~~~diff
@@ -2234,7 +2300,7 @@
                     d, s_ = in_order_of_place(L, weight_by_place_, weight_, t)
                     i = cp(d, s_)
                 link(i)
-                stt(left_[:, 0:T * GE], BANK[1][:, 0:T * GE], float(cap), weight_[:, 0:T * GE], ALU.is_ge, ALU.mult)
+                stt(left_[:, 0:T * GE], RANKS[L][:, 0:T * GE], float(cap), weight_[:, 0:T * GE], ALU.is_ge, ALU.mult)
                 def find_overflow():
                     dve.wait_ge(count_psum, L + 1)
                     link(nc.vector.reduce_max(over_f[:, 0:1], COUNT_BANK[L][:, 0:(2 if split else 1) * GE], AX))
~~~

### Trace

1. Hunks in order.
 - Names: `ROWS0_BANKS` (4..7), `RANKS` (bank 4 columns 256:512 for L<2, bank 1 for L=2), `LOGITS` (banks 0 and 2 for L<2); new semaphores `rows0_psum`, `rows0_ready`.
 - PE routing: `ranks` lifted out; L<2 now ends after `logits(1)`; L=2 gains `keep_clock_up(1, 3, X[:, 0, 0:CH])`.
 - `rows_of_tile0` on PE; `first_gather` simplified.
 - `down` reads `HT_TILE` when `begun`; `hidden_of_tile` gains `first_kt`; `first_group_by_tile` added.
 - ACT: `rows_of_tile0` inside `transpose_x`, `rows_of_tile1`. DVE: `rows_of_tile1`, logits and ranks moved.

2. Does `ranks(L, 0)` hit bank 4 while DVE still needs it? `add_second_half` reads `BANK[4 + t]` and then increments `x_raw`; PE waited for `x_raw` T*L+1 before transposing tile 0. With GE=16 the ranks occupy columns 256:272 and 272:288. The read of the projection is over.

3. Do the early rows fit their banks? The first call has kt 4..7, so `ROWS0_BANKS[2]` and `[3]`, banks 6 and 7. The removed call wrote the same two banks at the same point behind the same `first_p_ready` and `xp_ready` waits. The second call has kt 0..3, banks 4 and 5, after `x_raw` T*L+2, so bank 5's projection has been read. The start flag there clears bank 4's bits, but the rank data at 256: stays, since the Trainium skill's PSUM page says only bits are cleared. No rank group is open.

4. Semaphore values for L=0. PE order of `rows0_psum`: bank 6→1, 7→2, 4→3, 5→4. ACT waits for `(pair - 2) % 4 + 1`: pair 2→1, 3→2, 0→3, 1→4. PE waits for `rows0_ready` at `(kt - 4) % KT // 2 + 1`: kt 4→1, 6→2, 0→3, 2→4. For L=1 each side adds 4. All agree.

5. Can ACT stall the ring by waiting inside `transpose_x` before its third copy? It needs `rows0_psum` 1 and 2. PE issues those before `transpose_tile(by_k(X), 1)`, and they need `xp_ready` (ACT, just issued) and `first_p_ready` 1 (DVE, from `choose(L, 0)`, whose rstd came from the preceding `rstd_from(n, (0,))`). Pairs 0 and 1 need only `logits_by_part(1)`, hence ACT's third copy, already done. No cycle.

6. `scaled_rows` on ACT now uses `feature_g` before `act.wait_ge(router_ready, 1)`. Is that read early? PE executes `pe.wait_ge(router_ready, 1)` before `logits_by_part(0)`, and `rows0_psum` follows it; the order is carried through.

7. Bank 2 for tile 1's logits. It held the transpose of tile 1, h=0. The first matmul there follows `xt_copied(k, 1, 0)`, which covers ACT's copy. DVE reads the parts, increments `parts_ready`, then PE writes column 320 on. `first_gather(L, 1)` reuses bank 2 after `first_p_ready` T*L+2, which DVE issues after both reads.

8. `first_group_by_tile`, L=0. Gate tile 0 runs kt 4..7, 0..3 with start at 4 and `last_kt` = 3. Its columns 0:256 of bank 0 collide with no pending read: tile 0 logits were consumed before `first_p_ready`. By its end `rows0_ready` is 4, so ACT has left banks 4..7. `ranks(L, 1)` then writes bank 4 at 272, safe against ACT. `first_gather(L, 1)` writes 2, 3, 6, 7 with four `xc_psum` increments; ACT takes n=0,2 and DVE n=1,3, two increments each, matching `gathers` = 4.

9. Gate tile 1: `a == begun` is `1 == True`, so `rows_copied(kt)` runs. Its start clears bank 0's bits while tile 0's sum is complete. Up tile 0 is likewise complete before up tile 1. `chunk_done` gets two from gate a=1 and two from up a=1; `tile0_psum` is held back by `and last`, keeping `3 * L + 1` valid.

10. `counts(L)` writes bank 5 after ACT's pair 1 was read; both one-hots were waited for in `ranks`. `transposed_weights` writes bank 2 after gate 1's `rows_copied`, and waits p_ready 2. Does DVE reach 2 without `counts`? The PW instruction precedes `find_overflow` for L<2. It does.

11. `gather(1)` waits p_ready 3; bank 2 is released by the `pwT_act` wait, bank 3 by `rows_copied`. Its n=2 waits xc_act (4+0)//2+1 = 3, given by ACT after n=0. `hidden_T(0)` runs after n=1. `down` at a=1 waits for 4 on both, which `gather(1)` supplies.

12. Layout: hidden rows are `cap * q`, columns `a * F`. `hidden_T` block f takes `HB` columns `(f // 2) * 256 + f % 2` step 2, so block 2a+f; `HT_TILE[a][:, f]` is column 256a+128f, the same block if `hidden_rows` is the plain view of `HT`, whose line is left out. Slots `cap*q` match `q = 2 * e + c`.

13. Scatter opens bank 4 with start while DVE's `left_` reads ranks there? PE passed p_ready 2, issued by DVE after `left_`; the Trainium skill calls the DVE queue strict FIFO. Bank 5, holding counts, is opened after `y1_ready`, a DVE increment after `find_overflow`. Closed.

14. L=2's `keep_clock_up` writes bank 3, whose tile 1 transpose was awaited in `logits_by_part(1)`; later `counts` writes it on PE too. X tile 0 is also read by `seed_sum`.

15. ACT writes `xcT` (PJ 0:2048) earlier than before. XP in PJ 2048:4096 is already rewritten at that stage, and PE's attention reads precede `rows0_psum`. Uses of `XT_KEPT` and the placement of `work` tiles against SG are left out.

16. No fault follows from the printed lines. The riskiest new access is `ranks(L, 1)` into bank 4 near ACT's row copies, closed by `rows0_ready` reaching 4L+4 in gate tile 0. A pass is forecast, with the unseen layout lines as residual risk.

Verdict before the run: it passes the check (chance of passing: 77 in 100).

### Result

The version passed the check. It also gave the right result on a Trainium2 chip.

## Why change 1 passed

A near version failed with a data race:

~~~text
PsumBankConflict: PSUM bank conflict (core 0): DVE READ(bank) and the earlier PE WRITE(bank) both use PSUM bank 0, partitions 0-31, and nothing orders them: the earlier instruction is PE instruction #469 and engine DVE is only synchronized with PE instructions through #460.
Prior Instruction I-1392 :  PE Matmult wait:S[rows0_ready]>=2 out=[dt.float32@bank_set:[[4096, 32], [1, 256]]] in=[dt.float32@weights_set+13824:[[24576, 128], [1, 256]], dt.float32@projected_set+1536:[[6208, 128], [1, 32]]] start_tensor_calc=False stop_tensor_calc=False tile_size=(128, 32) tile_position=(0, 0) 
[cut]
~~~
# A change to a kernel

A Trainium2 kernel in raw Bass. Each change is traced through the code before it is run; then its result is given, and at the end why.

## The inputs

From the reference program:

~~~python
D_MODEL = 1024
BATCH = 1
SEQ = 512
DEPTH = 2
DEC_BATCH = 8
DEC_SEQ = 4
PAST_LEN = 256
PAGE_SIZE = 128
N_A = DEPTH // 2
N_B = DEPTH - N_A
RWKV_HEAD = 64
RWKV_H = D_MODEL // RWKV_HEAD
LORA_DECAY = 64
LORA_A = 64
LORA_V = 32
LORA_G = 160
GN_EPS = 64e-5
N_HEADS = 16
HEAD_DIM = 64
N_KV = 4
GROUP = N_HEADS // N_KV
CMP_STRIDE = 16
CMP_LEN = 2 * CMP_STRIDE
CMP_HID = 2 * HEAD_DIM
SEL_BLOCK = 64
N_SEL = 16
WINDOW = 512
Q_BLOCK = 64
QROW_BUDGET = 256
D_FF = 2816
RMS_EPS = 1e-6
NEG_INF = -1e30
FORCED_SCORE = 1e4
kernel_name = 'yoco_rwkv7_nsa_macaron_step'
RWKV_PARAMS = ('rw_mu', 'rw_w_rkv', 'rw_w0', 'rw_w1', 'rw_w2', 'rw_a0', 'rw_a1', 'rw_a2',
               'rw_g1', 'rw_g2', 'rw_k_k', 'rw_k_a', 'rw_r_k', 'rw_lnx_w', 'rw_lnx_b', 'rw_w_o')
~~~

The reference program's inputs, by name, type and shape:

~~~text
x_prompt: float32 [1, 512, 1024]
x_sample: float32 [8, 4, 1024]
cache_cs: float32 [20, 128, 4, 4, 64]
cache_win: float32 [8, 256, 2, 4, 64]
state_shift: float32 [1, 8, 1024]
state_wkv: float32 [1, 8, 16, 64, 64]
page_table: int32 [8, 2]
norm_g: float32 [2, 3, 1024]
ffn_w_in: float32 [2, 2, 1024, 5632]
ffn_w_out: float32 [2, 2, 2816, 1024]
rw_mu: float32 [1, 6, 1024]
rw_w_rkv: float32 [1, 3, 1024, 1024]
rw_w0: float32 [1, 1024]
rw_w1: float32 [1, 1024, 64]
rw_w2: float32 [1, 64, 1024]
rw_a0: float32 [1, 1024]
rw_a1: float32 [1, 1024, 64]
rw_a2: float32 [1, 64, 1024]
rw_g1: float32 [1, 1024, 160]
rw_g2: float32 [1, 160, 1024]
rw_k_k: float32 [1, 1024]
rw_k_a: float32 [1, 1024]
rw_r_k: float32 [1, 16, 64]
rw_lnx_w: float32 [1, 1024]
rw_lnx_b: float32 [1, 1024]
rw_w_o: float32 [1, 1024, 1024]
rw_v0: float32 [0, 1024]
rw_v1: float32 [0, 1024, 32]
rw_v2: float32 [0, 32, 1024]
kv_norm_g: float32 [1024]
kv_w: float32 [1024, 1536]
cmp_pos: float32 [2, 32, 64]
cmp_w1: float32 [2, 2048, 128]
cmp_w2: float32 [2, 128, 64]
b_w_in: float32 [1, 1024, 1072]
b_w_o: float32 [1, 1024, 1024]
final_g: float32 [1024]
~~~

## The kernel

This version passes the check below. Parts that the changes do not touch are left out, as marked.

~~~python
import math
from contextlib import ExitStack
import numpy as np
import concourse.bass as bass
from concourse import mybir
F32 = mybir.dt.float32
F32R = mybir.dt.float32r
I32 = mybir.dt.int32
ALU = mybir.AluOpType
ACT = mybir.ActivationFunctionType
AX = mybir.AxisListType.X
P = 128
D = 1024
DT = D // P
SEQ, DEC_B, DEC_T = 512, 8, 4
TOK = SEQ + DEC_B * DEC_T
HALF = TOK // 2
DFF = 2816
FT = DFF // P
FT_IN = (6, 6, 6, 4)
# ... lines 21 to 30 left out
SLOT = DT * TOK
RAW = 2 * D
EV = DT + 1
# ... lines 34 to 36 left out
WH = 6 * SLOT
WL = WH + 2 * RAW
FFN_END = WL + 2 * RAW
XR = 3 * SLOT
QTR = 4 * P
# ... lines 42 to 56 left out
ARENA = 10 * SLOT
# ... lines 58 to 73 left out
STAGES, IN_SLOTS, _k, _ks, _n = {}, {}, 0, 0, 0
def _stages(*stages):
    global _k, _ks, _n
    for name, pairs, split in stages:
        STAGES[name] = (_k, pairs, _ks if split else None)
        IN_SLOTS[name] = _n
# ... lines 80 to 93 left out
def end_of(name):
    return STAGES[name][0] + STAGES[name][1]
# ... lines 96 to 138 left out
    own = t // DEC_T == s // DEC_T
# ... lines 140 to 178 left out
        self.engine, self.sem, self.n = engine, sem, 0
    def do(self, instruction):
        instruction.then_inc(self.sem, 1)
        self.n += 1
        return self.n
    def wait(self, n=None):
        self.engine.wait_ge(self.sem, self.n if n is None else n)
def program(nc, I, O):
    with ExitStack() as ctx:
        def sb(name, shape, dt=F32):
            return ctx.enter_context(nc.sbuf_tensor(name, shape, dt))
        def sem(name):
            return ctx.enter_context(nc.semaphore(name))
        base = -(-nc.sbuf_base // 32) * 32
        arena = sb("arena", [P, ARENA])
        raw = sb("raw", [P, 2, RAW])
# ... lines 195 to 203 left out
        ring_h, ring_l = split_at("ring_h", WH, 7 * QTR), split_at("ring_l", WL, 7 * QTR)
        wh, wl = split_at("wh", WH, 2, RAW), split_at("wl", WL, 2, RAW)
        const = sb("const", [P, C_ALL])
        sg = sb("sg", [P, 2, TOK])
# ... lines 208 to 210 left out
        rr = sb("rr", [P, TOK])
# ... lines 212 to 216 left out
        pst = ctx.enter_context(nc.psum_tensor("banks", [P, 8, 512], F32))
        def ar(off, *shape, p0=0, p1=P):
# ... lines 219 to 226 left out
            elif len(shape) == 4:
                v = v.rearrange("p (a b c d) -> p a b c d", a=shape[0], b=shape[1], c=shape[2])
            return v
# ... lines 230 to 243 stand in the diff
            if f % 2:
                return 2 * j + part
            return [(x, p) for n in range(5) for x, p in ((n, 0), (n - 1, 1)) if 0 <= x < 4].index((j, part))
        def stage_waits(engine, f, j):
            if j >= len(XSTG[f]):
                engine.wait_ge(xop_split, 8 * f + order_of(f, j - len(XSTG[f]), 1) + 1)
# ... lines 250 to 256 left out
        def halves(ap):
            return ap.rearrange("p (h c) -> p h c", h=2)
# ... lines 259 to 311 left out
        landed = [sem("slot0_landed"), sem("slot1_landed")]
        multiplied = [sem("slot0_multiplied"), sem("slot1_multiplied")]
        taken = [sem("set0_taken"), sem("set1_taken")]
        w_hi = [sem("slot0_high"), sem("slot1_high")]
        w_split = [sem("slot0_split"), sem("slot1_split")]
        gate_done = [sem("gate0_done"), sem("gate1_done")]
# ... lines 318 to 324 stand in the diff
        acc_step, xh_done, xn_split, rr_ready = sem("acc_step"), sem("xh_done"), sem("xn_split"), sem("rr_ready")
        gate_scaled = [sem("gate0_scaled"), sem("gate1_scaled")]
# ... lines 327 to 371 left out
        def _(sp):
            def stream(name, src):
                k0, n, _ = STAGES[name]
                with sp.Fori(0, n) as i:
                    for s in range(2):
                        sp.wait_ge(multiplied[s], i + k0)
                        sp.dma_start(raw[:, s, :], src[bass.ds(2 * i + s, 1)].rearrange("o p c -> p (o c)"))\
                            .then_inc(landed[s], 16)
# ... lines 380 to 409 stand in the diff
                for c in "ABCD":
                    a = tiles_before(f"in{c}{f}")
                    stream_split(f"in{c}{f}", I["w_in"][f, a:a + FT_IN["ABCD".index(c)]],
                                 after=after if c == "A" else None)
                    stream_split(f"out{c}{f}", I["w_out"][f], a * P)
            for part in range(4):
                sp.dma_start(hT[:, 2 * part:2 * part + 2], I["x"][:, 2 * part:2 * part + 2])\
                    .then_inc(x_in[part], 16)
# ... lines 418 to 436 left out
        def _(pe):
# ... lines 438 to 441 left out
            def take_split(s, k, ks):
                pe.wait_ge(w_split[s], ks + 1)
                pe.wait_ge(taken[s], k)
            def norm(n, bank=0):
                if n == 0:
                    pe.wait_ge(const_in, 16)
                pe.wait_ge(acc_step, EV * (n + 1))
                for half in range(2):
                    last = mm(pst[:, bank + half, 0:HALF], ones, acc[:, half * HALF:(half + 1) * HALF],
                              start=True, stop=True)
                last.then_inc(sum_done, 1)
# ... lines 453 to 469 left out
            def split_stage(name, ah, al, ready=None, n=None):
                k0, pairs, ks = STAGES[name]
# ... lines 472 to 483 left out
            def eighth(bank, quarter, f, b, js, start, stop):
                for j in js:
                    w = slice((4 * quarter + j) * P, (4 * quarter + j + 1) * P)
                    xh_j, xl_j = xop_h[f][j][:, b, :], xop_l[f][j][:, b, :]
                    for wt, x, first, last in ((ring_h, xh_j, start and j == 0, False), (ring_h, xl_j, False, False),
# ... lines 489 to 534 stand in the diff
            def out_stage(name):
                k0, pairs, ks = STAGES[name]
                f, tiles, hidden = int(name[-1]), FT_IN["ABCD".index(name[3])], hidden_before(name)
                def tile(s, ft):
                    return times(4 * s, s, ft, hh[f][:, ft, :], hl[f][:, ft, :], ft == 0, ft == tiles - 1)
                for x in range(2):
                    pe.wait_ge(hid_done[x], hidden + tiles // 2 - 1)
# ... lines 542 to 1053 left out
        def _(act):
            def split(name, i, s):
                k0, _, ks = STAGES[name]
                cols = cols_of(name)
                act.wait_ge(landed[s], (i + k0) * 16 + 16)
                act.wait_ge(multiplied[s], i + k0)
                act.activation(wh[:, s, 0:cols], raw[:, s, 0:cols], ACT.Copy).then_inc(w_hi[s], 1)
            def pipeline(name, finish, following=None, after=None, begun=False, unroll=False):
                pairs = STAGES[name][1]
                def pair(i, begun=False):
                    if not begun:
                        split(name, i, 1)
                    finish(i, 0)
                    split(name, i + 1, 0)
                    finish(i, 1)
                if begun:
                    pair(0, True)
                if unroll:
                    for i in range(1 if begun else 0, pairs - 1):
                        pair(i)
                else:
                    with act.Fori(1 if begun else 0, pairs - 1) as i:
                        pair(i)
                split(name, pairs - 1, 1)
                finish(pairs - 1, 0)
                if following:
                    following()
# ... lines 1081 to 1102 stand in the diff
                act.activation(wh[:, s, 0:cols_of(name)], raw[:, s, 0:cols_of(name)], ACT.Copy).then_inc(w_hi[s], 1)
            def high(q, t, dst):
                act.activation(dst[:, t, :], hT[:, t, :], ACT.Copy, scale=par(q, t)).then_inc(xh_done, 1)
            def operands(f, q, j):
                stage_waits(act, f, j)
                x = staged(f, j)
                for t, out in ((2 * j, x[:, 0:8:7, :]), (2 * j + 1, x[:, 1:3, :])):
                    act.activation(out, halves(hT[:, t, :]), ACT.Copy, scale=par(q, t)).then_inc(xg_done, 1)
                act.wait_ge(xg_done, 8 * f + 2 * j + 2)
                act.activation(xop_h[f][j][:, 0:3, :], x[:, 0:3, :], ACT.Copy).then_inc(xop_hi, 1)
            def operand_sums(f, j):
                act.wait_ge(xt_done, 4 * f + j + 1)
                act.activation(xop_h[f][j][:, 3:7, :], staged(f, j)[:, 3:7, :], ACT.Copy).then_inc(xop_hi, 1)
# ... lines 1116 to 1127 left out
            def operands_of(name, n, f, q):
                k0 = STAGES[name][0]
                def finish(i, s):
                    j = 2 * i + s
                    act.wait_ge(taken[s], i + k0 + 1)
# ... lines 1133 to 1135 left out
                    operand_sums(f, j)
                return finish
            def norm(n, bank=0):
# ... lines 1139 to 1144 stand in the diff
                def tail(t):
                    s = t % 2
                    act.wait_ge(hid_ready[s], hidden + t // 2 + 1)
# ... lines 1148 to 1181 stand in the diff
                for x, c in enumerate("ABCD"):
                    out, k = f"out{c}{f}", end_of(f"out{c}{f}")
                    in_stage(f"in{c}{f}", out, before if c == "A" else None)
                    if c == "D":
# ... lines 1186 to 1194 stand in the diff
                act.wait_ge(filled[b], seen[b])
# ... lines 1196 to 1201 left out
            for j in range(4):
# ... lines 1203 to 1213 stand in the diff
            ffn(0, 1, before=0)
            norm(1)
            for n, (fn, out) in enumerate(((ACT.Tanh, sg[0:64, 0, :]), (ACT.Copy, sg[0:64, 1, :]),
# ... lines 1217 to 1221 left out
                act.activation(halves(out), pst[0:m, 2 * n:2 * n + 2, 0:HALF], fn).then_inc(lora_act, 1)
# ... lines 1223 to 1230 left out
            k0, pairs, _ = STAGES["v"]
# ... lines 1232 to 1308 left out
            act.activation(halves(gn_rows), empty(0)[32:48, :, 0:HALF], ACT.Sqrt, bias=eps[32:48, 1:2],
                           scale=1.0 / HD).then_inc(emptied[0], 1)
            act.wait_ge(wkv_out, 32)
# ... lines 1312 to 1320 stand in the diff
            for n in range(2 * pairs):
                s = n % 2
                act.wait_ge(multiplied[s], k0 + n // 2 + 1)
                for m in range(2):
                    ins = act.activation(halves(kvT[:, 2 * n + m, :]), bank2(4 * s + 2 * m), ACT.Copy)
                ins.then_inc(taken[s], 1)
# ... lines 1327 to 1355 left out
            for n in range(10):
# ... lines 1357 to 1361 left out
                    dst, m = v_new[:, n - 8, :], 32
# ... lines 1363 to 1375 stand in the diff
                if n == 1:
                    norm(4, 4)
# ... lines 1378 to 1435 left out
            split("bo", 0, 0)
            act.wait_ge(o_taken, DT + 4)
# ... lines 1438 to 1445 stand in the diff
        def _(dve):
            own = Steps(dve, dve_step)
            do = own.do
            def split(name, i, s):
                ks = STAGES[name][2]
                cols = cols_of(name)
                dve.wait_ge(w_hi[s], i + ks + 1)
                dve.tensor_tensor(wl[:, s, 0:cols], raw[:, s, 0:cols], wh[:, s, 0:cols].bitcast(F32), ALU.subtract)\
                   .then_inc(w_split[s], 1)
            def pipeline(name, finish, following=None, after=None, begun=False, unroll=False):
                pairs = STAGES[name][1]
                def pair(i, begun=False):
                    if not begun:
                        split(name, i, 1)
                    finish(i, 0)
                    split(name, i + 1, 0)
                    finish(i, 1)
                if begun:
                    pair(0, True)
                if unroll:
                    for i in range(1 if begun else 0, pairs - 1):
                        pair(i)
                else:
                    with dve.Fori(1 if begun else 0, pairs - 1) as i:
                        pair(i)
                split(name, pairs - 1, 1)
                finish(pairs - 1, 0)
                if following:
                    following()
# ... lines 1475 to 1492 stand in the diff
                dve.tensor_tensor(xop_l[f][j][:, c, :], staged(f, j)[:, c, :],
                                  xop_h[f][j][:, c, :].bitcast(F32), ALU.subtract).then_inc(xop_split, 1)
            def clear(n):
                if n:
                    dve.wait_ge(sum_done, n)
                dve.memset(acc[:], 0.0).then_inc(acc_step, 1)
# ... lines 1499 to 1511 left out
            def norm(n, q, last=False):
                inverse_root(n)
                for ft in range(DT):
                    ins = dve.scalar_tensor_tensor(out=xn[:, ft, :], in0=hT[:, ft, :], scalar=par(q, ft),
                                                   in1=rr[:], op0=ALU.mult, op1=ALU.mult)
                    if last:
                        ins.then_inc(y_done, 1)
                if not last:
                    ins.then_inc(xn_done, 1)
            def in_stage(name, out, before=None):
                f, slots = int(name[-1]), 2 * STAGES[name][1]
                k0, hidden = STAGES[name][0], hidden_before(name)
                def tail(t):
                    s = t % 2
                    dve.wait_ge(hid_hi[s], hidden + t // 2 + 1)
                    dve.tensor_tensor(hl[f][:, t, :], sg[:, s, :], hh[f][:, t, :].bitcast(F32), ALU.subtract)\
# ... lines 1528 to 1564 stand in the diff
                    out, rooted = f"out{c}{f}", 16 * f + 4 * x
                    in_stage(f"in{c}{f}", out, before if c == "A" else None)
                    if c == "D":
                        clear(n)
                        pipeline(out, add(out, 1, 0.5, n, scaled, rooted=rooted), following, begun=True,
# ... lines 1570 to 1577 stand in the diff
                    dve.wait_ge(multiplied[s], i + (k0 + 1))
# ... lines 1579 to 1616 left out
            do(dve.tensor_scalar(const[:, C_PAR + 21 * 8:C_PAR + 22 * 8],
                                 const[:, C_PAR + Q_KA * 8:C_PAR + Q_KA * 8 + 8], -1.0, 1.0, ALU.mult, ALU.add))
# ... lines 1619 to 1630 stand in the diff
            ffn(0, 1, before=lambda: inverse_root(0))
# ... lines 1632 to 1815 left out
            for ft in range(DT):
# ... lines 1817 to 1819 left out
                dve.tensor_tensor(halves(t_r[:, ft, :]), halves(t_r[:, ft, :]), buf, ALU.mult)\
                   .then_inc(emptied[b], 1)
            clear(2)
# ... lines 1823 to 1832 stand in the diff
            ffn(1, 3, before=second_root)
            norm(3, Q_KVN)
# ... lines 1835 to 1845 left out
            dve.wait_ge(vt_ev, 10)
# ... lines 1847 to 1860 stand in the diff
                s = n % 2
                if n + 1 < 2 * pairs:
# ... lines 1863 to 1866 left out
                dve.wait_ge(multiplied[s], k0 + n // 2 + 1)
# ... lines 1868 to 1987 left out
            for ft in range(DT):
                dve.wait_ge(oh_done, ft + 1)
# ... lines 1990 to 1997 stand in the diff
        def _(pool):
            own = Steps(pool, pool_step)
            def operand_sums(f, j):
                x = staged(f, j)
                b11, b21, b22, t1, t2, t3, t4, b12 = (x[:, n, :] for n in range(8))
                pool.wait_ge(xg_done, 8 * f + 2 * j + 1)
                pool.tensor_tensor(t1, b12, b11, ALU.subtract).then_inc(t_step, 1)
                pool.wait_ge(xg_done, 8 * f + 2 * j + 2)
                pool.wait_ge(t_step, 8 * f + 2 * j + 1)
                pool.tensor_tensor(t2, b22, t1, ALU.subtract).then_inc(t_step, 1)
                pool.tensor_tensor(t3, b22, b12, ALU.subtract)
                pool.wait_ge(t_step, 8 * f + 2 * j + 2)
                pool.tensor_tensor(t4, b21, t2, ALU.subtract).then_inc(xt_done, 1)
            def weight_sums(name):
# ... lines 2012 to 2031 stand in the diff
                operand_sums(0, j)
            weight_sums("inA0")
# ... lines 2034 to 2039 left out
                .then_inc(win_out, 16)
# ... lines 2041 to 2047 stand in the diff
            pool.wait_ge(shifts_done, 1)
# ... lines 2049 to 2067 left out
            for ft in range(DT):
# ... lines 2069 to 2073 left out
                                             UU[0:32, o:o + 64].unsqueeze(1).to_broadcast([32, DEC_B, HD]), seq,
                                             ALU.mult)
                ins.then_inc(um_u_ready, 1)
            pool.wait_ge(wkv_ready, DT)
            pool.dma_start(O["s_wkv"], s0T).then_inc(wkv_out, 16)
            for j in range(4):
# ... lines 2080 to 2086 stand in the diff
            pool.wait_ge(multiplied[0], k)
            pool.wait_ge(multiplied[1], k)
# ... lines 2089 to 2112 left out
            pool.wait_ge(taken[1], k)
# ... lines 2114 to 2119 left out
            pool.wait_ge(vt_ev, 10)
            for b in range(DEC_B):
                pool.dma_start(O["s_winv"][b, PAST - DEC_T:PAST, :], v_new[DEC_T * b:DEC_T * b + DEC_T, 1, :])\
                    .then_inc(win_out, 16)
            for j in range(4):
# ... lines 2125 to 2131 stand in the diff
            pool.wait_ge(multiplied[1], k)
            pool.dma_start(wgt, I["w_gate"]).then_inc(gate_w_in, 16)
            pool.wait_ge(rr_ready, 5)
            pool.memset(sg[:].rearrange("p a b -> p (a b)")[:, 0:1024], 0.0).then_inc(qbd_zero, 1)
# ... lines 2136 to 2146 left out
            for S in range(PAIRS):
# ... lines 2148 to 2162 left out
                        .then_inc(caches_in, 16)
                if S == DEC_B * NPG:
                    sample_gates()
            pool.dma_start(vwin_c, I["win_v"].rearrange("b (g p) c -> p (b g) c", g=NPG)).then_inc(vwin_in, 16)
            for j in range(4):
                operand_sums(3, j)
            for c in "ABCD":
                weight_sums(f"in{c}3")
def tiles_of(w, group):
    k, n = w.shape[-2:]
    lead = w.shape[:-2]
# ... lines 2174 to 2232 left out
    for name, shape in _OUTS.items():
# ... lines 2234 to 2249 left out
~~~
========================
Work required
Take exactly the lines from the one containing "and ranks moved." through the one containing "projection is over." in the data above, and output them with nothing added.

Output of the exercise
 - ACT: `rows_of_tile0` inside `transpose_x`, `rows_of_tile1`. DVE: `rows_of_tile1`, logits and ranks moved.

2. Does `ranks(L, 0)` hit bank 4 while DVE still needs it? `add_second_half` reads `BANK[4 + t]` and then increments `x_raw`; PE waited for `x_raw` T*L+1 before transposing tile 0. With GE=16 the ranks occupy columns 256:272 and 272:288. The read of the projection is over.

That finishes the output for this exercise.